Excerpted records ::
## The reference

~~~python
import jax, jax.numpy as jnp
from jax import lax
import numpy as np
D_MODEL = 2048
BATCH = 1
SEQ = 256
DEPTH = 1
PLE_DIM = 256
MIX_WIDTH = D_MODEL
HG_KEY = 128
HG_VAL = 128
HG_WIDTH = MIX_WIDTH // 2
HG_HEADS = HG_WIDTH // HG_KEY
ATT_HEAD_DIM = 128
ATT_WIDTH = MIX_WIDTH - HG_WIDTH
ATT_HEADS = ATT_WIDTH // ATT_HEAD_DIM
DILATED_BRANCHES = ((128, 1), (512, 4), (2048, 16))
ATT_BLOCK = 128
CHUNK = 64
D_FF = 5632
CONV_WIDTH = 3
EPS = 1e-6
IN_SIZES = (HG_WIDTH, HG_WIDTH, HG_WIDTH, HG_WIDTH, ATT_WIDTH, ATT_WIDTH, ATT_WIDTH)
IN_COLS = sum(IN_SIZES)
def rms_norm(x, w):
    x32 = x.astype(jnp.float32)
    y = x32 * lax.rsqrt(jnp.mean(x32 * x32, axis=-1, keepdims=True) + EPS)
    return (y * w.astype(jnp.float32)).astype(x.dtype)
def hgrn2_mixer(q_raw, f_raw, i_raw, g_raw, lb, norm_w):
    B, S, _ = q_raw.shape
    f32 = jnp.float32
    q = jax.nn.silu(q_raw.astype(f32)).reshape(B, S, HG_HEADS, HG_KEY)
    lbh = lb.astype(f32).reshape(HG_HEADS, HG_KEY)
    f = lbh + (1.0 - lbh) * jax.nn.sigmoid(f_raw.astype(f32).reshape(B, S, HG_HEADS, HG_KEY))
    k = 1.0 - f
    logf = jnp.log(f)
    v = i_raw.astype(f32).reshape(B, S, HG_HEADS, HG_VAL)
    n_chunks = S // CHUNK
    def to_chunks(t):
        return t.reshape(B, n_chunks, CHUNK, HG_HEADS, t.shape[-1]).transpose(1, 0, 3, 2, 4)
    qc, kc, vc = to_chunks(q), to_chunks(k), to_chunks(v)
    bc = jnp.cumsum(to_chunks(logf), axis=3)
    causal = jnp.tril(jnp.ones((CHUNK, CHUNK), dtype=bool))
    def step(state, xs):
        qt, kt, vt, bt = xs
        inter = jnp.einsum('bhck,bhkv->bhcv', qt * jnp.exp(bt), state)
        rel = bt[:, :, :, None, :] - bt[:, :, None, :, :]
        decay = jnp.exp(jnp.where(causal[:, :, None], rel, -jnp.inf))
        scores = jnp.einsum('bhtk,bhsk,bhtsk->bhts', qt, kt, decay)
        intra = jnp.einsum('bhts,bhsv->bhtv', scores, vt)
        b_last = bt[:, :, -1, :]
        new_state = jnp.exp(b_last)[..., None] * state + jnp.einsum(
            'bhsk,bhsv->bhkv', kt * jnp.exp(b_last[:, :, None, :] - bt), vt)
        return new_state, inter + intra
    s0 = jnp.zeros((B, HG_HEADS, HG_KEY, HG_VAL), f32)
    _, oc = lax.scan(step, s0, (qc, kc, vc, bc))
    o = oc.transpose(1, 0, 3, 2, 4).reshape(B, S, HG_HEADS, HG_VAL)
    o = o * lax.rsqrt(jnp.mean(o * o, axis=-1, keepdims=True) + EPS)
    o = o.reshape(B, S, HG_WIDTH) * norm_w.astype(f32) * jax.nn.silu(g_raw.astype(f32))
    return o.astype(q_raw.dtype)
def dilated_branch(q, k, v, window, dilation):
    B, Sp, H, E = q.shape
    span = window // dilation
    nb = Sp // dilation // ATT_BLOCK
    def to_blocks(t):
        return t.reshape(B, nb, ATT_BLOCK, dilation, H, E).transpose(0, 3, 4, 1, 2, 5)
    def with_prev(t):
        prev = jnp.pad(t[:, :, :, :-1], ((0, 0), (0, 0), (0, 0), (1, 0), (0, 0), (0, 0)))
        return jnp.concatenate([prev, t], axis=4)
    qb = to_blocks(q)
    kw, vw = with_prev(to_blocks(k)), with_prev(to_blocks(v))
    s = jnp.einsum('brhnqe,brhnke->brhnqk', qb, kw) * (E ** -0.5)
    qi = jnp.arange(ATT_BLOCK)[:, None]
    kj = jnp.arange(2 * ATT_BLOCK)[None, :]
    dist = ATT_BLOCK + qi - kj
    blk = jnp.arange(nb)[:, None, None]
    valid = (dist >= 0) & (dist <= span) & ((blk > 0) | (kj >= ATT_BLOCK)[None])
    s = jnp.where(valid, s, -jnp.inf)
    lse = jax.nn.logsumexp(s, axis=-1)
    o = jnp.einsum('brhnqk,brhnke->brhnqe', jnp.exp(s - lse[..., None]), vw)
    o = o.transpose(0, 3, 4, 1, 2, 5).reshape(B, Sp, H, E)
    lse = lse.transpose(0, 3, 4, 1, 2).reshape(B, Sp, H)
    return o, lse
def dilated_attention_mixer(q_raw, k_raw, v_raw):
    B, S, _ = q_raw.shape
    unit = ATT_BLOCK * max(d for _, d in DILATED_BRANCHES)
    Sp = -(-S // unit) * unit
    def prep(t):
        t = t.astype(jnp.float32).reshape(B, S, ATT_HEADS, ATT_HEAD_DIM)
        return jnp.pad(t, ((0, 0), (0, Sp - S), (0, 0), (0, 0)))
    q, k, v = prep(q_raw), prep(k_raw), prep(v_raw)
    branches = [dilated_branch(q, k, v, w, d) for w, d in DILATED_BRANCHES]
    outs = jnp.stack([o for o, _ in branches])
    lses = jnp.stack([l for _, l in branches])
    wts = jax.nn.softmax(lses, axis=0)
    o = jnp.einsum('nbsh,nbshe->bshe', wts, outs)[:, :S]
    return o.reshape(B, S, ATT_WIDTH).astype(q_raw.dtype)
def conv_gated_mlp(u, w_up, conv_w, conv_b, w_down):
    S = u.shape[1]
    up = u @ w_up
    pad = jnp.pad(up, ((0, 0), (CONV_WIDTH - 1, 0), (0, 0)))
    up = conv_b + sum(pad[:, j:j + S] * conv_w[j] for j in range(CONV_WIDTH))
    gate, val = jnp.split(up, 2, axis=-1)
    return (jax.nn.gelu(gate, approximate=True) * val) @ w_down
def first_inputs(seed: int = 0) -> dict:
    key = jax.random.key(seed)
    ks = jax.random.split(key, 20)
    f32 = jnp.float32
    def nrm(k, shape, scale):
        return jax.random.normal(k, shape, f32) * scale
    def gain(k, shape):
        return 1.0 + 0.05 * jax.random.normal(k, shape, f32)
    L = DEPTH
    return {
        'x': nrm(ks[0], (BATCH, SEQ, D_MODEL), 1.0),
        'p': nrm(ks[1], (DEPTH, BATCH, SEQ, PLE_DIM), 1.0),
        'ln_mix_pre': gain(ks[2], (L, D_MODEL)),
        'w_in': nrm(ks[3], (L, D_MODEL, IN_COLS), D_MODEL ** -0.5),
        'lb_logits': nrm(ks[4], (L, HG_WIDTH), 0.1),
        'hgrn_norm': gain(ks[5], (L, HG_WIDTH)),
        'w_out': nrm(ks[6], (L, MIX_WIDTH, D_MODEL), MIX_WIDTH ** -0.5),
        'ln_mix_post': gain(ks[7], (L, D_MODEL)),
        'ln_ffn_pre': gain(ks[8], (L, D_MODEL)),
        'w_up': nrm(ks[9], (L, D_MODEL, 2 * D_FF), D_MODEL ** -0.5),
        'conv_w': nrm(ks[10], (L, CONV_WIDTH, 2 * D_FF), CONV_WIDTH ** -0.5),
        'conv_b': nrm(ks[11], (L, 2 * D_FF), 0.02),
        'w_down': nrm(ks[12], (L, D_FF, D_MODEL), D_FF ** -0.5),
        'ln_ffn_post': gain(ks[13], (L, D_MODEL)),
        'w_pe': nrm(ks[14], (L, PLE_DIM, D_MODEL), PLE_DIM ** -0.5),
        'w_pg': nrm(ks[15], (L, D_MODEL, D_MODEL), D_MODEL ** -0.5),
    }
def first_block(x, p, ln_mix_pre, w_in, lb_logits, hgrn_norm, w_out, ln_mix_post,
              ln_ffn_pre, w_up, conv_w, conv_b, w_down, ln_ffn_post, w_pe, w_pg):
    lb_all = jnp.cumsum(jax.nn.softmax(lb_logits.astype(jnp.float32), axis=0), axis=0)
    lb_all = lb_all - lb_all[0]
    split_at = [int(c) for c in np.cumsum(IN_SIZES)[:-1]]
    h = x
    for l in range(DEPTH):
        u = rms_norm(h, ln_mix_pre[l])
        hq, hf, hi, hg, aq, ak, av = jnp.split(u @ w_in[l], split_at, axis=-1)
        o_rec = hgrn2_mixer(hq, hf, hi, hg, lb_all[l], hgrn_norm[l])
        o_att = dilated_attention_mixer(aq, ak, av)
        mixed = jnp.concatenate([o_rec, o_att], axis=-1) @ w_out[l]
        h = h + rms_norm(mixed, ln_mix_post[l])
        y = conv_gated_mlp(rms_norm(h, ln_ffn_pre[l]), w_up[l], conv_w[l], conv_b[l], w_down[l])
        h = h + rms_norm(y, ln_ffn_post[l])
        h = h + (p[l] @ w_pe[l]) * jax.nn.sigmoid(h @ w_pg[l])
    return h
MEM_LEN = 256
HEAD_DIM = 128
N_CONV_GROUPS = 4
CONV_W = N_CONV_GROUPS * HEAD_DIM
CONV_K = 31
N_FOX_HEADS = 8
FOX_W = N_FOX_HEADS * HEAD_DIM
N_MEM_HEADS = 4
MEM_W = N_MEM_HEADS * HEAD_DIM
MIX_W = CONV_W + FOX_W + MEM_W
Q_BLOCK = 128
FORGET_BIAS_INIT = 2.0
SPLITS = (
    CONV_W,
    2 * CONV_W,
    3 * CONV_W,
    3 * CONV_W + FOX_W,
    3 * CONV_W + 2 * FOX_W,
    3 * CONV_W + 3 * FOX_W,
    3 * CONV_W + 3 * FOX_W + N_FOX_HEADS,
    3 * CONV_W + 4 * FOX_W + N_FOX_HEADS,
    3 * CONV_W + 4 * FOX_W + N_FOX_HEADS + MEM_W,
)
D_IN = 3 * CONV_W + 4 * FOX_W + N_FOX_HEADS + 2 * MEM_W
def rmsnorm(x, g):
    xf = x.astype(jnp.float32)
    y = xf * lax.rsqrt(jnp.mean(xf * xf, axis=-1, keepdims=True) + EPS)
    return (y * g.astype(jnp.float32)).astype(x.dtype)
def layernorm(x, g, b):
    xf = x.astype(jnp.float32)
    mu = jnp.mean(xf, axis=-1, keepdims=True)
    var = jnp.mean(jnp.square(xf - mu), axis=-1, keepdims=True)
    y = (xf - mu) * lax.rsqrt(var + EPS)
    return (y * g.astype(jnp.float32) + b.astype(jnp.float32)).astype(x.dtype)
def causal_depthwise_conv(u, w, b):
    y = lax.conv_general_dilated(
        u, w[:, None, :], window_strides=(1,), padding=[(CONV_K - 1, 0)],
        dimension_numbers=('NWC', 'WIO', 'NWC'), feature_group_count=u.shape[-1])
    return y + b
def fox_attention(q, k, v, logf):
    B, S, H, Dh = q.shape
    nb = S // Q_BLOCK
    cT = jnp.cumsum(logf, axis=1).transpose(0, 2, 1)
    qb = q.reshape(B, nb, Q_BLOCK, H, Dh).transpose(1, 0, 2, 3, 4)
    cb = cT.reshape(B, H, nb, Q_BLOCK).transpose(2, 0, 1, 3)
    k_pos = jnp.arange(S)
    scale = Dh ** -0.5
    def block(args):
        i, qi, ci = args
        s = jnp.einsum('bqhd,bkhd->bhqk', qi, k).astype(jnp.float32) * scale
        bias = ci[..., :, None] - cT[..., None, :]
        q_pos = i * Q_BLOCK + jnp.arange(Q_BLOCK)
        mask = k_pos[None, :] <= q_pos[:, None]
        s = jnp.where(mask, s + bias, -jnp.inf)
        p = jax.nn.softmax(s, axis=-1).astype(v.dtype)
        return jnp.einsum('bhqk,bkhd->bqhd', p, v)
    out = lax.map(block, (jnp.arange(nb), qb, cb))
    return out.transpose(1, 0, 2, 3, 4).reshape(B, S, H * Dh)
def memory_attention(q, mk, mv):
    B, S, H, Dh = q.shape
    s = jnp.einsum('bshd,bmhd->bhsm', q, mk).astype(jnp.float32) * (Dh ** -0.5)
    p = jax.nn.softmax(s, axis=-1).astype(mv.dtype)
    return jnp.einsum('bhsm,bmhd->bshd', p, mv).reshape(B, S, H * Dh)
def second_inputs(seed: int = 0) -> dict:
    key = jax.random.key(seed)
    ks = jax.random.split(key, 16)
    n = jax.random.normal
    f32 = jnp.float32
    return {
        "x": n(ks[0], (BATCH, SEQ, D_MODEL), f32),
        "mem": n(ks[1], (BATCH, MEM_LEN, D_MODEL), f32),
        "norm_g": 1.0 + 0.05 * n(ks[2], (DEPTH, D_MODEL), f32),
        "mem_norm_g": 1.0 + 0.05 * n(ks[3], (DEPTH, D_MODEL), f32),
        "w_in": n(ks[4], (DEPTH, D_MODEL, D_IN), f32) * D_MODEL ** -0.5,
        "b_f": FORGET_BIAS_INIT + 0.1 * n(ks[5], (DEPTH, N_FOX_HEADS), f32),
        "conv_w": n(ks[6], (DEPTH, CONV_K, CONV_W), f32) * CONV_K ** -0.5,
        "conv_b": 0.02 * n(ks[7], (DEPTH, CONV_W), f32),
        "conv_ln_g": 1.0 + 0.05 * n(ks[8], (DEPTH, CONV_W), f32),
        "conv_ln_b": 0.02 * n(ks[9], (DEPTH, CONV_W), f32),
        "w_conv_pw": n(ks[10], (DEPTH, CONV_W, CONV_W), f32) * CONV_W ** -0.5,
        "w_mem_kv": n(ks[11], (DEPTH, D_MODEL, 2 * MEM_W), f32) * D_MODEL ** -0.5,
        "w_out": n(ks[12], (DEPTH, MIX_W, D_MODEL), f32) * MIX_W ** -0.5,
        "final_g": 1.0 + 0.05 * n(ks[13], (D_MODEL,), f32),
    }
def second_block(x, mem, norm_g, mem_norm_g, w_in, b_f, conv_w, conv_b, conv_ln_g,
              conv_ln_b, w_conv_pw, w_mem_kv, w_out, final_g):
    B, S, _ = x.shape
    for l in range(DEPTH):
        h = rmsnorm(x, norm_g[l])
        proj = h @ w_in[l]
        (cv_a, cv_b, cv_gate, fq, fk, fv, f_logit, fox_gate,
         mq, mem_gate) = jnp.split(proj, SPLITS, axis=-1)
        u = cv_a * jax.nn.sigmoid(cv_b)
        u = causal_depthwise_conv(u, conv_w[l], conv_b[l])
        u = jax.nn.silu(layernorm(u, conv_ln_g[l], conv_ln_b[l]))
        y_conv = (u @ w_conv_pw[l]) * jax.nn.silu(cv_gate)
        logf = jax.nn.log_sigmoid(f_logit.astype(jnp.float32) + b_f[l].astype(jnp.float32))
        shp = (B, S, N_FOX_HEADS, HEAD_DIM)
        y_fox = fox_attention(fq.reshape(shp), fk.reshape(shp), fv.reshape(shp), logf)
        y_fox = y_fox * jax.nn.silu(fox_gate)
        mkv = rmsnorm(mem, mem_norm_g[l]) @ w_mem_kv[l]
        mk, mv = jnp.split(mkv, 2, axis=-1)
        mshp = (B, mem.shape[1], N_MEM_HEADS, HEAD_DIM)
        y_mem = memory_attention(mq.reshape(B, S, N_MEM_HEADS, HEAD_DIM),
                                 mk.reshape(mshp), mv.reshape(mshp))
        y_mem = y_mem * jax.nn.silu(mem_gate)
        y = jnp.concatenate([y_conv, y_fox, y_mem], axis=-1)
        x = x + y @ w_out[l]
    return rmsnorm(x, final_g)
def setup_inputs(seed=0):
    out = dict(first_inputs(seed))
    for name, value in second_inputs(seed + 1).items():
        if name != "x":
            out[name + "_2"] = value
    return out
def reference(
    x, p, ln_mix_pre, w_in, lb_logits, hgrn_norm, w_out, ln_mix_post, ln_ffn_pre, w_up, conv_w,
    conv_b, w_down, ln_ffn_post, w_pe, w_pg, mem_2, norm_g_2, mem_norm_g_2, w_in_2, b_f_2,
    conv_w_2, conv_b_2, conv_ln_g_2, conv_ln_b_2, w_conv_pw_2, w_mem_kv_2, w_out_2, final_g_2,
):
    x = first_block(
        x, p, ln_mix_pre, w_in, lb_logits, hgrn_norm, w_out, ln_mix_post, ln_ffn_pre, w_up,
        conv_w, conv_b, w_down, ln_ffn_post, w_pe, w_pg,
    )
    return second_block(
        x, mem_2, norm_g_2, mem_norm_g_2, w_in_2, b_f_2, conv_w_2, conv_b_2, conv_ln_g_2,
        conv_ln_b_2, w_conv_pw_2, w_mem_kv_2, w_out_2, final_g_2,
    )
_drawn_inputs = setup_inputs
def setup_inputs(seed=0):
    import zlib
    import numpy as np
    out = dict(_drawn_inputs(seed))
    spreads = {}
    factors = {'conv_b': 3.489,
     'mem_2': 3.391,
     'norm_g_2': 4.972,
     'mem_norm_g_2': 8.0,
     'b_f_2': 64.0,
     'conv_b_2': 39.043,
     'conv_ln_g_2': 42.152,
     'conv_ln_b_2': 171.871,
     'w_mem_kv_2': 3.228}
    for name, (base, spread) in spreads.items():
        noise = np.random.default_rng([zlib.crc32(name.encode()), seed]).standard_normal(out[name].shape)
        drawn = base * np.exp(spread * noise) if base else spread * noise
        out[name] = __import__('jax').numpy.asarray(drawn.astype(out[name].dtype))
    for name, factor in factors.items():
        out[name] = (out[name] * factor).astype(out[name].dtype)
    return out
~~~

Problem to solve ::
Output the records above exactly, from their first line through the line that contains "n_chunks = S // CHUNK", and add nothing.

Your response ::
## The reference

~~~python
import jax, jax.numpy as jnp
from jax import lax
import numpy as np
D_MODEL = 2048
BATCH = 1
SEQ = 256
DEPTH = 1
PLE_DIM = 256
MIX_WIDTH = D_MODEL
HG_KEY = 128
HG_VAL = 128
HG_WIDTH = MIX_WIDTH // 2
HG_HEADS = HG_WIDTH // HG_KEY
ATT_HEAD_DIM = 128
ATT_WIDTH = MIX_WIDTH - HG_WIDTH
ATT_HEADS = ATT_WIDTH // ATT_HEAD_DIM
DILATED_BRANCHES = ((128, 1), (512, 4), (2048, 16))
ATT_BLOCK = 128
CHUNK = 64
D_FF = 5632
CONV_WIDTH = 3
EPS = 1e-6
IN_SIZES = (HG_WIDTH, HG_WIDTH, HG_WIDTH, HG_WIDTH, ATT_WIDTH, ATT_WIDTH, ATT_WIDTH)
IN_COLS = sum(IN_SIZES)
def rms_norm(x, w):
    x32 = x.astype(jnp.float32)
    y = x32 * lax.rsqrt(jnp.mean(x32 * x32, axis=-1, keepdims=True) + EPS)
    return (y * w.astype(jnp.float32)).astype(x.dtype)
def hgrn2_mixer(q_raw, f_raw, i_raw, g_raw, lb, norm_w):
    B, S, _ = q_raw.shape
    f32 = jnp.float32
    q = jax.nn.silu(q_raw.astype(f32)).reshape(B, S, HG_HEADS, HG_KEY)
    lbh = lb.astype(f32).reshape(HG_HEADS, HG_KEY)
    f = lbh + (1.0 - lbh) * jax.nn.sigmoid(f_raw.astype(f32).reshape(B, S, HG_HEADS, HG_KEY))
    k = 1.0 - f
    logf = jnp.log(f)
    v = i_raw.astype(f32).reshape(B, S, HG_HEADS, HG_VAL)
    n_chunks = S // CHUNK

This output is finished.